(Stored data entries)
■ ■ ■

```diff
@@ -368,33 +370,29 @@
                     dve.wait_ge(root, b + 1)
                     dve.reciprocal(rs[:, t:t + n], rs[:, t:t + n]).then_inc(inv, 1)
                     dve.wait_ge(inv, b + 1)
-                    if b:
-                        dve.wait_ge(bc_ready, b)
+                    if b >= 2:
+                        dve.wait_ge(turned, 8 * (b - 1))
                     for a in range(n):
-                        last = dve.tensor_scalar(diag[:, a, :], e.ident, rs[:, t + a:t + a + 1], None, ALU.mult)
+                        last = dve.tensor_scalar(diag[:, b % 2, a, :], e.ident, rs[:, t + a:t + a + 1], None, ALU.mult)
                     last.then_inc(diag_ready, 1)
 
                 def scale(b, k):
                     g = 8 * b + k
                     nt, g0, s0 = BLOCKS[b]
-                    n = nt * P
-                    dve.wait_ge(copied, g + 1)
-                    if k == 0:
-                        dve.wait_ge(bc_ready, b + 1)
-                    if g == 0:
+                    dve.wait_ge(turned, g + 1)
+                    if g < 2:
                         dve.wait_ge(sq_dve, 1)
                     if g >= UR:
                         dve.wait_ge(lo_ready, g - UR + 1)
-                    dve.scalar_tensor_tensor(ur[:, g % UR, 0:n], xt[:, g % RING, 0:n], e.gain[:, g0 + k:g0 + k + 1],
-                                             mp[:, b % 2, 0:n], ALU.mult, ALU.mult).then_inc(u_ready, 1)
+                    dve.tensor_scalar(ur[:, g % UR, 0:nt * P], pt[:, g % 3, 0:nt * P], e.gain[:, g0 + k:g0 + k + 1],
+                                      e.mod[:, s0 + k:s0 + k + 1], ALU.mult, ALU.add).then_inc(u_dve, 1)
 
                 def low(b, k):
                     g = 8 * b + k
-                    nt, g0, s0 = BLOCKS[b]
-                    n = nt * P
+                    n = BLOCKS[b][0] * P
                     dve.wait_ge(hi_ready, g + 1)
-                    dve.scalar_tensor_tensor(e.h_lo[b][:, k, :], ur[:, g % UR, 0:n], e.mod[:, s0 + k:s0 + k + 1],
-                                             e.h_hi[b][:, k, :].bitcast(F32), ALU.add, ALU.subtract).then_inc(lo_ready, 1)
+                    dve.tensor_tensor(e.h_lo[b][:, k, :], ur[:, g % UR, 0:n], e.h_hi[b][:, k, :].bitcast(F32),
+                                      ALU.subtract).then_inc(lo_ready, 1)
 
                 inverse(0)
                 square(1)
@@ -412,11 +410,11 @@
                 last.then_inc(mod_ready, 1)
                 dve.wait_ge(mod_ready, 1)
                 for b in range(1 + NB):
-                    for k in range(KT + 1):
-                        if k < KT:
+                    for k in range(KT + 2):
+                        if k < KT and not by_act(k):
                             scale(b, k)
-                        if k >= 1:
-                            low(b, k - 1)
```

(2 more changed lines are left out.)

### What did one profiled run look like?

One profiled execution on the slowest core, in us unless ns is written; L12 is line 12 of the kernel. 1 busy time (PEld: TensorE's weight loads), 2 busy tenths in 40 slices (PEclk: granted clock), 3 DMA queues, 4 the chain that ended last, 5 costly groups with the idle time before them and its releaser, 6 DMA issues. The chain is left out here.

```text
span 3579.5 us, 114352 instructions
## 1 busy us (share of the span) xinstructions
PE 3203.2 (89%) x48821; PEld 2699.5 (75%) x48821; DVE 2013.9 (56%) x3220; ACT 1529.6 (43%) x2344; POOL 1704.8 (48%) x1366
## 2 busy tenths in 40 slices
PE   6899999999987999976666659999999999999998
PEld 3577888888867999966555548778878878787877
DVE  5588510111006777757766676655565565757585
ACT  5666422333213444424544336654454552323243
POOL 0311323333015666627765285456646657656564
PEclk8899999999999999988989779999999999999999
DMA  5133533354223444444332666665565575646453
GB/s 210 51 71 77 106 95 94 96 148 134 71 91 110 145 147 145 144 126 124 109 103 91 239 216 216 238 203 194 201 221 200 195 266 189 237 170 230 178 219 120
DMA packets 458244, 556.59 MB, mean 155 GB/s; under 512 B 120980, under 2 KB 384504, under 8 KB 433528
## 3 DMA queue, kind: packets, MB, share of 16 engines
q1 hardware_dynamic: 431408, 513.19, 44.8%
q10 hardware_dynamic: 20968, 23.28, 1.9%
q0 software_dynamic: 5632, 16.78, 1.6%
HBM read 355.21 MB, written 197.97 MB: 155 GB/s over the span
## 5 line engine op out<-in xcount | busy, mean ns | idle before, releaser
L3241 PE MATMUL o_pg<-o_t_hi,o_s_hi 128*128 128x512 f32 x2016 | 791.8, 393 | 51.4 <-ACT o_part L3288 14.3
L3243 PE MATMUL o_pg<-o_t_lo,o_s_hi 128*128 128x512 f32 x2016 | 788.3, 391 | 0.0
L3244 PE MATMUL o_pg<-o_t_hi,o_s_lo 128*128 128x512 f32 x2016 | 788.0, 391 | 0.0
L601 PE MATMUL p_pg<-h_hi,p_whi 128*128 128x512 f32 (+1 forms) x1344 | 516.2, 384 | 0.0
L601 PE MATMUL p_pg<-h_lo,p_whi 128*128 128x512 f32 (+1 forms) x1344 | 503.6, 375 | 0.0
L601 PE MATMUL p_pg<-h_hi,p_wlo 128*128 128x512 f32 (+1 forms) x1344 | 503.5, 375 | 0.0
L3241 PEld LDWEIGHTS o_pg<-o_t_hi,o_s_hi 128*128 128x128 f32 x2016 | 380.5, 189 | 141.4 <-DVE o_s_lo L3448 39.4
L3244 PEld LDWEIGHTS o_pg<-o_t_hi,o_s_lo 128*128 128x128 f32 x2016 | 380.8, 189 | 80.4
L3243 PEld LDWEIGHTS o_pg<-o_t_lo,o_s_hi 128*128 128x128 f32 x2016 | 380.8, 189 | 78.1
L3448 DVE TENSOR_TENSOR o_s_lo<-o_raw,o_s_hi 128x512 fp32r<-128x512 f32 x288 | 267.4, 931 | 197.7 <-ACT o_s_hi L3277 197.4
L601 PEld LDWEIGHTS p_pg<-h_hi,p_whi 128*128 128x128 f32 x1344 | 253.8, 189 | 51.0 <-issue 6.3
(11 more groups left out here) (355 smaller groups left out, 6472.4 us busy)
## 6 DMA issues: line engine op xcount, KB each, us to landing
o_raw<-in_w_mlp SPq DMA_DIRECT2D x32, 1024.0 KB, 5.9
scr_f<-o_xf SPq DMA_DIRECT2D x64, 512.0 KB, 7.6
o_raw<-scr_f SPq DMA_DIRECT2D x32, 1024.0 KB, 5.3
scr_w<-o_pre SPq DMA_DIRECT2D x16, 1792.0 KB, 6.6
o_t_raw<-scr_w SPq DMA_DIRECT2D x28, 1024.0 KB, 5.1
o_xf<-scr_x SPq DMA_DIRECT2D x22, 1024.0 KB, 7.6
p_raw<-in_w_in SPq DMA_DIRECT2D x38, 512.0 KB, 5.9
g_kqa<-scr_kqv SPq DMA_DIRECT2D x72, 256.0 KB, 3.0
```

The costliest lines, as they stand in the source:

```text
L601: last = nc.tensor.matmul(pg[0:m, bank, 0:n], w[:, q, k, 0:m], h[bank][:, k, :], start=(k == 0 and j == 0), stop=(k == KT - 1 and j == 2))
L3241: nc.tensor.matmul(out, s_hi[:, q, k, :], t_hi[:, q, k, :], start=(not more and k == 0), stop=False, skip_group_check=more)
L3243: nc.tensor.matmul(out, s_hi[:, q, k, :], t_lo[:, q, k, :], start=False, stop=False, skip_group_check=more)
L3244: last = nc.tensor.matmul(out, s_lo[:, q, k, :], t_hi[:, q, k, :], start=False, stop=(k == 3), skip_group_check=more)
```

■ ■ ■

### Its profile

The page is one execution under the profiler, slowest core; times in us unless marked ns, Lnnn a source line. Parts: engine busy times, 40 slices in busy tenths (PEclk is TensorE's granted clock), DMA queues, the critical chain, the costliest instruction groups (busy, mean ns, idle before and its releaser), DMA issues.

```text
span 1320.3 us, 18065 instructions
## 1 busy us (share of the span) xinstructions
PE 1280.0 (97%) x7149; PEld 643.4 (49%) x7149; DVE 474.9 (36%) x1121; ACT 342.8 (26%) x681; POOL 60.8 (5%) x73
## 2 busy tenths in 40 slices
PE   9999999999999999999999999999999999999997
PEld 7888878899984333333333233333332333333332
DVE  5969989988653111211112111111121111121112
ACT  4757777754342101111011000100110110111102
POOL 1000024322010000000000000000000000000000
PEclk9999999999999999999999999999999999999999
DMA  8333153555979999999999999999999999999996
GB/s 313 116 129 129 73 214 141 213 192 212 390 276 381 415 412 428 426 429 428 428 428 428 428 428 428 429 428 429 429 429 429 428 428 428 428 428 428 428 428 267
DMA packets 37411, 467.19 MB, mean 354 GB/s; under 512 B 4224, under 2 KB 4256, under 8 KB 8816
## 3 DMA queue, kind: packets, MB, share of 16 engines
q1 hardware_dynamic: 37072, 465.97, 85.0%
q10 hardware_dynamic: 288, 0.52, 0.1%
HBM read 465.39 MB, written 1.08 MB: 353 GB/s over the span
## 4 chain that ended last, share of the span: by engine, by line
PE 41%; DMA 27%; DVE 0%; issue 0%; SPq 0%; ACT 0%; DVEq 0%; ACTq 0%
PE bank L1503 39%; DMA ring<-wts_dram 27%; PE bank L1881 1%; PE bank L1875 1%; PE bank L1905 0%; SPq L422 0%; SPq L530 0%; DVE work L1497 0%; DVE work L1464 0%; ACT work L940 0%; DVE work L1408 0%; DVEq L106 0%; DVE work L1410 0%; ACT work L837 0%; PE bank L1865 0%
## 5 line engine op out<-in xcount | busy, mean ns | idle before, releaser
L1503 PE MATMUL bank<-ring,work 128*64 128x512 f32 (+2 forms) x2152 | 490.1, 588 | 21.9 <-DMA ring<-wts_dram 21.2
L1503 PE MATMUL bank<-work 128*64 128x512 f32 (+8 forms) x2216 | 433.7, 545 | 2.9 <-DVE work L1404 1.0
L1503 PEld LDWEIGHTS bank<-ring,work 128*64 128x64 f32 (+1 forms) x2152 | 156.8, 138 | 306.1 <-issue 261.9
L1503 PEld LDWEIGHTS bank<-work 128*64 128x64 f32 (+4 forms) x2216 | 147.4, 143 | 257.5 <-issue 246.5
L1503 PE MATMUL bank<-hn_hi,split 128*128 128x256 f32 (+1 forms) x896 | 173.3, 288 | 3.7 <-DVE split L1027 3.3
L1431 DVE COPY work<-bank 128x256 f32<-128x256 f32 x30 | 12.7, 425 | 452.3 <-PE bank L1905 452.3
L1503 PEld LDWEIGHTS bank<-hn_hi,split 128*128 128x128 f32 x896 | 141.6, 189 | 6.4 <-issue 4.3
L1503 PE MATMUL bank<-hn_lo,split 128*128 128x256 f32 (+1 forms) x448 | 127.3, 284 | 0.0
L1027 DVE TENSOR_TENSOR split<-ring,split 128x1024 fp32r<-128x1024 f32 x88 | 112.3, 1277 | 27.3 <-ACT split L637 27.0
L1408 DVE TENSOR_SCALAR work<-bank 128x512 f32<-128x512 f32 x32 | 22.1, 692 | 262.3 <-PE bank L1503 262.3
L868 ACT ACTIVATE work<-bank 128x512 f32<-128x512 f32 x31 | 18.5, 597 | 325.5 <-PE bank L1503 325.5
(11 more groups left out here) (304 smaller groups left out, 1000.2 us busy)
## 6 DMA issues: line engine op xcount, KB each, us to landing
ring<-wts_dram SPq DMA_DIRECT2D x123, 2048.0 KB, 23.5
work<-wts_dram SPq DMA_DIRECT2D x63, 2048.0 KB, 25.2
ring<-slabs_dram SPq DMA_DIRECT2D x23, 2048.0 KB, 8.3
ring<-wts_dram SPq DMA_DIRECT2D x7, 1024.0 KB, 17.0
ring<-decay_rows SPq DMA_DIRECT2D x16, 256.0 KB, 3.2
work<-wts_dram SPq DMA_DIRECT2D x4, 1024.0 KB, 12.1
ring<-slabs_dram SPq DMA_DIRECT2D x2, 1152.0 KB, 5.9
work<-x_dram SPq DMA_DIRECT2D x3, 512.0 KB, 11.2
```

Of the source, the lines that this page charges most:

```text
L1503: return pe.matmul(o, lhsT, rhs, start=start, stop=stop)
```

■ ■ ■

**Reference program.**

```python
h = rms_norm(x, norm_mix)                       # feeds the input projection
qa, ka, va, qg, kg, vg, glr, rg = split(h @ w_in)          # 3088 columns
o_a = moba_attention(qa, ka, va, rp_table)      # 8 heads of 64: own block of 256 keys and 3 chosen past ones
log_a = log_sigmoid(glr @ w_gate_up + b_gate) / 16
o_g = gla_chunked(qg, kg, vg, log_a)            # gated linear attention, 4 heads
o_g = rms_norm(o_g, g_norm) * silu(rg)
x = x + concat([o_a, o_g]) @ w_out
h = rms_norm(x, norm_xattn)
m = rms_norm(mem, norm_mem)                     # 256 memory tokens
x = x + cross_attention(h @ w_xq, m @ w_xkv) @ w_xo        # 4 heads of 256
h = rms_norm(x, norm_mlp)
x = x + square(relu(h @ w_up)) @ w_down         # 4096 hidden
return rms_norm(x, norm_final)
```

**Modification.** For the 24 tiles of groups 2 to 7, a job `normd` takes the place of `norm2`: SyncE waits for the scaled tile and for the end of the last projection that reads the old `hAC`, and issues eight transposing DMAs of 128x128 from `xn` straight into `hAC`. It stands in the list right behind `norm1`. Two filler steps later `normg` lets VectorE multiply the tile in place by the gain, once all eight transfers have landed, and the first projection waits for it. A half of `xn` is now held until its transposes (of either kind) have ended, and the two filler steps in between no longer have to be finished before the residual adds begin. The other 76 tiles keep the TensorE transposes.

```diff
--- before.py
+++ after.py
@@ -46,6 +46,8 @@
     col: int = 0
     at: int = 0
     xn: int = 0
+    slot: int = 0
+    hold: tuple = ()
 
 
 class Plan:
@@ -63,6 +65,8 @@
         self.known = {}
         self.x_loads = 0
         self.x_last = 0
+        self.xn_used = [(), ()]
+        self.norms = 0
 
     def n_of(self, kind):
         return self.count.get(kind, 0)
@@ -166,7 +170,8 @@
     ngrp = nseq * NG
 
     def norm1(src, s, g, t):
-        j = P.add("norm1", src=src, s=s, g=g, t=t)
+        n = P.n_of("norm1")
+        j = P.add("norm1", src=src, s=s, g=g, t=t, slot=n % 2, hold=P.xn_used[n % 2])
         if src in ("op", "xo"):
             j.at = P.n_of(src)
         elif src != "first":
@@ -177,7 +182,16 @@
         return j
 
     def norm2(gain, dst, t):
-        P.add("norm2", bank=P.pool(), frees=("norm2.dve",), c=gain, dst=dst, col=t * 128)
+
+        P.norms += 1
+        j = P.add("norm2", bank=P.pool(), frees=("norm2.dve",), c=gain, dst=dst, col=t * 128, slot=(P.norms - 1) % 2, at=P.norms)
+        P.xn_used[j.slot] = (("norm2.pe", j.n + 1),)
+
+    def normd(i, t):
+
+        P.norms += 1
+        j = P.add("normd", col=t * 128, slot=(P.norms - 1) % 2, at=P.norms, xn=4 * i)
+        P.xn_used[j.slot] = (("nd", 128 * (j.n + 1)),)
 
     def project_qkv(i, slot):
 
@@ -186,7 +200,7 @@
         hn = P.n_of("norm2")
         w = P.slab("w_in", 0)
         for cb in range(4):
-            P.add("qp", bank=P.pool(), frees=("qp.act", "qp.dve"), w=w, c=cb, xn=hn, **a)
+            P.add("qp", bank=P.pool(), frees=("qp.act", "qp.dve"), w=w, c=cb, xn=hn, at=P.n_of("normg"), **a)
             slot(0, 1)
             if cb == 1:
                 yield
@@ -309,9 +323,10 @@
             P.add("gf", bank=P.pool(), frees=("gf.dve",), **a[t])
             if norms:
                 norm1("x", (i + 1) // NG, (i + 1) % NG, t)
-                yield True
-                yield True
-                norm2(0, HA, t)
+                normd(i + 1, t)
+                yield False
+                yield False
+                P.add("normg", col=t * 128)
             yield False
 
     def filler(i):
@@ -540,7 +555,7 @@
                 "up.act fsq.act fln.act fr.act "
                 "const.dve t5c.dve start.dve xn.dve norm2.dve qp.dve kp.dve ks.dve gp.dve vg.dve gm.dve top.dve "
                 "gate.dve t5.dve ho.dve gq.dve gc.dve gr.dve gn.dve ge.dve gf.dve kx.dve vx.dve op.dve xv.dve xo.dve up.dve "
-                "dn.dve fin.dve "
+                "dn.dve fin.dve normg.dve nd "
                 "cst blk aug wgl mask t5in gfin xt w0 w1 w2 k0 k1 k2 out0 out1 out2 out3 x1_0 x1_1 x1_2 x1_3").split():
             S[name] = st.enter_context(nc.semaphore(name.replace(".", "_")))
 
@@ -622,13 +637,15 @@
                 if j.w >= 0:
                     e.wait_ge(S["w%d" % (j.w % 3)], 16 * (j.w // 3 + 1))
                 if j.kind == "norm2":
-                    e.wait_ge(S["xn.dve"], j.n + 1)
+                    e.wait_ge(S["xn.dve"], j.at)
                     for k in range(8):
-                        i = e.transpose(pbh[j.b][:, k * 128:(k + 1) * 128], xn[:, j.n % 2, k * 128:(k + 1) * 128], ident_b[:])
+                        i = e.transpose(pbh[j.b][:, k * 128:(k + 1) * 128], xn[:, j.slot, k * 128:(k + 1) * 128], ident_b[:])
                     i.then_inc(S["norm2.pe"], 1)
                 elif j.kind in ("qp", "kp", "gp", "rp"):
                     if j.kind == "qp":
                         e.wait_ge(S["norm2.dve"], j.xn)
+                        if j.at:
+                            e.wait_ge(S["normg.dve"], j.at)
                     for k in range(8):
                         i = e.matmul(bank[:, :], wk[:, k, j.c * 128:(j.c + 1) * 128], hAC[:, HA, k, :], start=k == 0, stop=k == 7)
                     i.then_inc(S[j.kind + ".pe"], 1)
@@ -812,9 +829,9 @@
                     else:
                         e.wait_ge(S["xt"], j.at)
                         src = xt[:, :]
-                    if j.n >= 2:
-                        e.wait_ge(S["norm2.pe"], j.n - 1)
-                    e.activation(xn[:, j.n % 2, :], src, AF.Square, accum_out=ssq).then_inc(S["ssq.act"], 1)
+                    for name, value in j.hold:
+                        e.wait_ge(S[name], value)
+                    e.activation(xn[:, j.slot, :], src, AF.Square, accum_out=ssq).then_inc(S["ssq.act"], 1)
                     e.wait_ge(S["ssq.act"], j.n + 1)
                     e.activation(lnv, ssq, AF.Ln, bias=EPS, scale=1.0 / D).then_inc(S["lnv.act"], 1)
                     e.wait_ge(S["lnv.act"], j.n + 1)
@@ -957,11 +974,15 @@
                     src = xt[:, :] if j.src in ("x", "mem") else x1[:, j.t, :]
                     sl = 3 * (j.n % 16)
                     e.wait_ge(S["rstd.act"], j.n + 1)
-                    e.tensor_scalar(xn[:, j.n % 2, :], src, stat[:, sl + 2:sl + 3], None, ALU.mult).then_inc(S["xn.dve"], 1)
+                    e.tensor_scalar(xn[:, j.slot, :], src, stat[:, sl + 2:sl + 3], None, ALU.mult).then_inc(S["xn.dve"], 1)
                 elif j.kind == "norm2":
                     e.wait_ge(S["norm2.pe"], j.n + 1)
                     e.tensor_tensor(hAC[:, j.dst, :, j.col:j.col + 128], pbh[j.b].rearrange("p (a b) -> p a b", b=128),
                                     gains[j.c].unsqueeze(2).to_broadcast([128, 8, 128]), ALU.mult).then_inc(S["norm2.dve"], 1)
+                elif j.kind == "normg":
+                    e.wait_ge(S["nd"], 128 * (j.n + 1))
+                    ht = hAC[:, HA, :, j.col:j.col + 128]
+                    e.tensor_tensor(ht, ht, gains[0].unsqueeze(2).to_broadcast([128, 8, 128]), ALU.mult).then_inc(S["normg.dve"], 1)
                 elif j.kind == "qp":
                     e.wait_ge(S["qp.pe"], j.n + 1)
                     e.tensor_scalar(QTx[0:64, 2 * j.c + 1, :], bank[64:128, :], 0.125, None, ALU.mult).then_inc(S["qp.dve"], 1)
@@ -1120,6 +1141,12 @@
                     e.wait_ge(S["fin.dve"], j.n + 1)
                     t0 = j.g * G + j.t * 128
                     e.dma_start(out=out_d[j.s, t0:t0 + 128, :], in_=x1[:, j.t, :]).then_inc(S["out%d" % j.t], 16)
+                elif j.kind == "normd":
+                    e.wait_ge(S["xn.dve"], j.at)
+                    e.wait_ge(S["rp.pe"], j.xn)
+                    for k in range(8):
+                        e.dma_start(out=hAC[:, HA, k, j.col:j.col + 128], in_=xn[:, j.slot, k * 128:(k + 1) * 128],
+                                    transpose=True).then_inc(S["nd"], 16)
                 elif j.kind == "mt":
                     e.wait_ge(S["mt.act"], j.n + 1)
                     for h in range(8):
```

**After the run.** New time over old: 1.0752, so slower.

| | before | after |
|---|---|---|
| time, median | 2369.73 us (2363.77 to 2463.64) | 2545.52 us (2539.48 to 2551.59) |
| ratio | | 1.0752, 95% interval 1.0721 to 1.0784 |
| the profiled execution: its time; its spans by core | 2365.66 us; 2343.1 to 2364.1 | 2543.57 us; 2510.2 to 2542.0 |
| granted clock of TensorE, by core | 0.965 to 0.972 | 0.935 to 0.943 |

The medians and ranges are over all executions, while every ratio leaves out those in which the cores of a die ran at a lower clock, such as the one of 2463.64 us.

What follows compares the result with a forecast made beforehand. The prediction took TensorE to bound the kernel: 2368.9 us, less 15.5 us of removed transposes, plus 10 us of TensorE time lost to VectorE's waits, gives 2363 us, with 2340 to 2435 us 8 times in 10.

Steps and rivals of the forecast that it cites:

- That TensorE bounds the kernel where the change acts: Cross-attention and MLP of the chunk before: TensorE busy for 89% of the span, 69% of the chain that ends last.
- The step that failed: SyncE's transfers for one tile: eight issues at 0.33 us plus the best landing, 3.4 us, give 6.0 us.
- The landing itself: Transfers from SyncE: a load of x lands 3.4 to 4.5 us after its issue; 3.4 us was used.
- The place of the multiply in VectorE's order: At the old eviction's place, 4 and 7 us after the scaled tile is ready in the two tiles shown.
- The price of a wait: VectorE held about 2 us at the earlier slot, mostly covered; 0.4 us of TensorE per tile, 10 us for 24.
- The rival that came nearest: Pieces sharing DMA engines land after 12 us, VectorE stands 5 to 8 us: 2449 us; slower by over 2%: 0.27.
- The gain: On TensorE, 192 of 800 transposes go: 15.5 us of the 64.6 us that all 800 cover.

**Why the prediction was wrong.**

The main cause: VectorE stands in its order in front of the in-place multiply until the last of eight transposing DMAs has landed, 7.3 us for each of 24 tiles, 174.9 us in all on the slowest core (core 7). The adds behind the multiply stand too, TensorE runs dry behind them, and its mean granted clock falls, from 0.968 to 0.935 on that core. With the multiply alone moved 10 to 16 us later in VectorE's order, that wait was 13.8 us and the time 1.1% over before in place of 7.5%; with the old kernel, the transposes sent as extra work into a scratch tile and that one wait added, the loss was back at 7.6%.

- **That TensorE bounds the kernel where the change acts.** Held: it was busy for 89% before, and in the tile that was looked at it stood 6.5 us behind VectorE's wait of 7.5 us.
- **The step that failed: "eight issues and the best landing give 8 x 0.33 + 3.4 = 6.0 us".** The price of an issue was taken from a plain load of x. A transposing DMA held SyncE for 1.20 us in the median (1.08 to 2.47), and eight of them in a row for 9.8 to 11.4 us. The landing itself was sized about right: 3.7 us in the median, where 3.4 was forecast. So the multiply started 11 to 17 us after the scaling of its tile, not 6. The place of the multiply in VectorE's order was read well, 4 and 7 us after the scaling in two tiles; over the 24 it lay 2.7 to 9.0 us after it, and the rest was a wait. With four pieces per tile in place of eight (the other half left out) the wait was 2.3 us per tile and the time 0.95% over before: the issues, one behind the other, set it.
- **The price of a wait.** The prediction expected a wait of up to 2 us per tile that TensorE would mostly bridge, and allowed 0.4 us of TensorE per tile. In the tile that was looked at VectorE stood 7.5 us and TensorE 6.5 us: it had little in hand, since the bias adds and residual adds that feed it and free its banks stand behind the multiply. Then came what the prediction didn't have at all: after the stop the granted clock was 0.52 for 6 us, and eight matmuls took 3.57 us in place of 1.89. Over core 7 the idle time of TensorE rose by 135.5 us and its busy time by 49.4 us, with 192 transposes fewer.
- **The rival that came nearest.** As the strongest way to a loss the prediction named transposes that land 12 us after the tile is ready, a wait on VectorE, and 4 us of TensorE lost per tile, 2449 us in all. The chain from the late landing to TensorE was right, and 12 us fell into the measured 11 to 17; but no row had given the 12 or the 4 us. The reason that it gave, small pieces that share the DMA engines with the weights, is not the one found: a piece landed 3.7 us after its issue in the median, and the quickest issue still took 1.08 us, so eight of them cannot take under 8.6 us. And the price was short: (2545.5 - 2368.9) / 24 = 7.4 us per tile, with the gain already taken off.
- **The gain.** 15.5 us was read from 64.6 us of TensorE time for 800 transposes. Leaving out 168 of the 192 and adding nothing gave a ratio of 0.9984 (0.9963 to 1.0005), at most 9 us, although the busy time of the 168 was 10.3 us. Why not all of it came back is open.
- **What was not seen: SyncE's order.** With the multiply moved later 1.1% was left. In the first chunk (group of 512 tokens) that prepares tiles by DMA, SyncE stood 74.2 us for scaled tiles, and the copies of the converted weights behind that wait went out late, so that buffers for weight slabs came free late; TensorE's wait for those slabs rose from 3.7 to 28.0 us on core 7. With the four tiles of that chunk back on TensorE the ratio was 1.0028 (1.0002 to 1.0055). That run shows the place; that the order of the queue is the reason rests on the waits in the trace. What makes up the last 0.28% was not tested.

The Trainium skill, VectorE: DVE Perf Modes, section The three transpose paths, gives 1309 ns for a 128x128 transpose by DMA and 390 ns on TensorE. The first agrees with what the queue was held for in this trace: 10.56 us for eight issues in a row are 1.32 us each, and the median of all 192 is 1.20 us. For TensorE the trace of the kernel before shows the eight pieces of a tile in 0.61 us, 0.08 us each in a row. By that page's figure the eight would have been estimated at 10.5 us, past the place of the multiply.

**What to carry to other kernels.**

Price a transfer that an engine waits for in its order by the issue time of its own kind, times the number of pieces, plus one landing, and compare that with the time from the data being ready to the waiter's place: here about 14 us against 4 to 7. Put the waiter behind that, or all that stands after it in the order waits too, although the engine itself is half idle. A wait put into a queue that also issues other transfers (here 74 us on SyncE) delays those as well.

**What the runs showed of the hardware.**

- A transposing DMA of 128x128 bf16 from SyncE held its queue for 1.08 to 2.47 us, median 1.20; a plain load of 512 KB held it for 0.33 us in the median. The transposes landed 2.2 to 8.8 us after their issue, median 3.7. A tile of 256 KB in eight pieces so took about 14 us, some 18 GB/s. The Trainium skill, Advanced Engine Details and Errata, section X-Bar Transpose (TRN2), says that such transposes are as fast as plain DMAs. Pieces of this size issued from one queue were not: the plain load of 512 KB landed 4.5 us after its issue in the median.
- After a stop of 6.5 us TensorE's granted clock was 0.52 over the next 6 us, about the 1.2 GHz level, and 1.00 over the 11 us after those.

■ ■ ■

What to produce: The string "skill" marks the lines to copy; report each of them from the data above.

Final answer:
The Trainium skill, VectorE: DVE Perf Modes, section The three transpose paths, gives 1309 ns for a 128x128 transpose by DMA and 390 ns on TensorE. The first agrees with what the queue was held for in this trace: 10.56 us for eight issues in a row are 1.32 us each, and the median of all 192 is 1.20 us. For TensorE the trace of the kernel before shows the eight pieces of a tile in 0.61 us, 0.08 us each in a row. By that page's figure the eight would have been estimated at 10.5 us, past the place of the multiply.
- A transposing DMA of 128x128 bf16 from SyncE held its queue for 1.08 to 2.47 us, median 1.20; a plain load of 512 KB held it for 0.33 us in the median. The transposes landed 2.2 to 8.8 us after their issue, median 3.7. A tile of 256 KB in eight pieces so took about 14 us, some 18 GB/s. The Trainium skill, Advanced Engine Details and Errata, section X-Bar Transpose (TRN2), says that such transposes are as fast as plain DMAs. Pieces of this size issued from one queue were not: the plain load of 512 KB landed 4.5 us after its issue in the median.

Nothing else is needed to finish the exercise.